> Data
==*==

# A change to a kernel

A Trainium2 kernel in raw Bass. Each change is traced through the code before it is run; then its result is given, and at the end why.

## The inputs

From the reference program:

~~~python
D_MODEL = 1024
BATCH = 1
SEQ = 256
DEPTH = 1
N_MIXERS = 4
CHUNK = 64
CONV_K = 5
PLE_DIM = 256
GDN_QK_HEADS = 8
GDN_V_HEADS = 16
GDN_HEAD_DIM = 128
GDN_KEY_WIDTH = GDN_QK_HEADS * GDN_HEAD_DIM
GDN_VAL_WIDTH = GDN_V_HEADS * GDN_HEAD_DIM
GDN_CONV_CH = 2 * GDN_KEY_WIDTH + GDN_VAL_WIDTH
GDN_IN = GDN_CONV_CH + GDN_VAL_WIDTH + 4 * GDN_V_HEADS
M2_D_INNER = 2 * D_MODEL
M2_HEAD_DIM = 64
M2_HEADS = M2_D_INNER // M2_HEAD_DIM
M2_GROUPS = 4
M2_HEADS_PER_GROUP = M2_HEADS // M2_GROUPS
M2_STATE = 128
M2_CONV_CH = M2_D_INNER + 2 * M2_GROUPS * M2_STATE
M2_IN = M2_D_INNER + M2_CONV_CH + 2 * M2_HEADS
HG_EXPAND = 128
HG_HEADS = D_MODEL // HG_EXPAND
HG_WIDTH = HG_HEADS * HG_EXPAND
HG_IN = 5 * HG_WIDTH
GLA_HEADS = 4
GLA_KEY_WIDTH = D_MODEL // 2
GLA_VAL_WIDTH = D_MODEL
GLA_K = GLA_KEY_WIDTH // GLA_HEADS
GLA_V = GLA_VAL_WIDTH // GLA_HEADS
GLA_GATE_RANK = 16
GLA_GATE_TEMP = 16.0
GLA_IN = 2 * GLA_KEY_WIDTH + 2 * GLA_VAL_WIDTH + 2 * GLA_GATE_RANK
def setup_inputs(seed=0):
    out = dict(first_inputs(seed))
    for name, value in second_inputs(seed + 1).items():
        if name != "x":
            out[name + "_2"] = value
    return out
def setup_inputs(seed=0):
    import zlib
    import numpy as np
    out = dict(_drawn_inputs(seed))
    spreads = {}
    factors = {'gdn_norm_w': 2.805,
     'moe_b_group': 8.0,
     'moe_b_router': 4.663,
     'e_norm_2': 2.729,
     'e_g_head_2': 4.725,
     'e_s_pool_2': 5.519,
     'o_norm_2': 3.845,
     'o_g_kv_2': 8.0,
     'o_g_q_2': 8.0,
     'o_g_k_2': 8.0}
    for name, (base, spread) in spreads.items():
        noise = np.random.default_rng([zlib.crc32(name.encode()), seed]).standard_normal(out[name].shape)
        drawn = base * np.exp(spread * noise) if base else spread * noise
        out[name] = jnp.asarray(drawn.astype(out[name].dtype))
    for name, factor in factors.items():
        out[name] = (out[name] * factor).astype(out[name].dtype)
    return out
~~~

==*==

> What this task involves
Every line of the material above should be repeated exactly.

> Answer box
# A change to a kernel

A Trainium2 kernel in raw Bass. Each change is traced through the code before it is run; then its result is given, and at the end why.

## The inputs

From the reference program:

~~~python
D_MODEL = 1024
BATCH = 1
SEQ = 256
DEPTH = 1
N_MIXERS = 4
CHUNK = 64
CONV_K = 5
PLE_DIM = 256
GDN_QK_HEADS = 8
GDN_V_HEADS = 16
GDN_HEAD_DIM = 128
GDN_KEY_WIDTH = GDN_QK_HEADS * GDN_HEAD_DIM
GDN_VAL_WIDTH = GDN_V_HEADS * GDN_HEAD_DIM
GDN_CONV_CH = 2 * GDN_KEY_WIDTH + GDN_VAL_WIDTH
GDN_IN = GDN_CONV_CH + GDN_VAL_WIDTH + 4 * GDN_V_HEADS
M2_D_INNER = 2 * D_MODEL
M2_HEAD_DIM = 64
M2_HEADS = M2_D_INNER // M2_HEAD_DIM
M2_GROUPS = 4
M2_HEADS_PER_GROUP = M2_HEADS // M2_GROUPS
M2_STATE = 128
M2_CONV_CH = M2_D_INNER + 2 * M2_GROUPS * M2_STATE
M2_IN = M2_D_INNER + M2_CONV_CH + 2 * M2_HEADS
HG_EXPAND = 128
HG_HEADS = D_MODEL // HG_EXPAND
HG_WIDTH = HG_HEADS * HG_EXPAND
HG_IN = 5 * HG_WIDTH
GLA_HEADS = 4
GLA_KEY_WIDTH = D_MODEL // 2
GLA_VAL_WIDTH = D_MODEL
GLA_K = GLA_KEY_WIDTH // GLA_HEADS
GLA_V = GLA_VAL_WIDTH // GLA_HEADS
GLA_GATE_RANK = 16
GLA_GATE_TEMP = 16.0
GLA_IN = 2 * GLA_KEY_WIDTH + 2 * GLA_VAL_WIDTH + 2 * GLA_GATE_RANK
def setup_inputs(seed=0):
    out = dict(first_inputs(seed))
    for name, value in second_inputs(seed + 1).items():
        if name != "x":
            out[name + "_2"] = value
    return out
def setup_inputs(seed=0):
    import zlib
    import numpy as np
    out = dict(_drawn_inputs(seed))
    spreads = {}
    factors = {'gdn_norm_w': 2.805,
     'moe_b_group': 8.0,
     'moe_b_router': 4.663,
     'e_norm_2': 2.729,
     'e_g_head_2': 4.725,
     'e_s_pool_2': 5.519,
     'o_norm_2': 3.845,
     'o_g_kv_2': 8.0,
     'o_g_q_2': 8.0,
     'o_g_k_2': 8.0}
    for name, (base, spread) in spreads.items():
        noise = np.random.default_rng([zlib.crc32(name.encode()), seed]).standard_normal(out[name].shape)
        drawn = base * np.exp(spread * noise) if base else spread * noise
        out[name] = jnp.asarray(drawn.astype(out[name].dtype))
    for name, factor in factors.items():
        out[name] = (out[name] * factor).astype(out[name].dtype)
    return out
~~~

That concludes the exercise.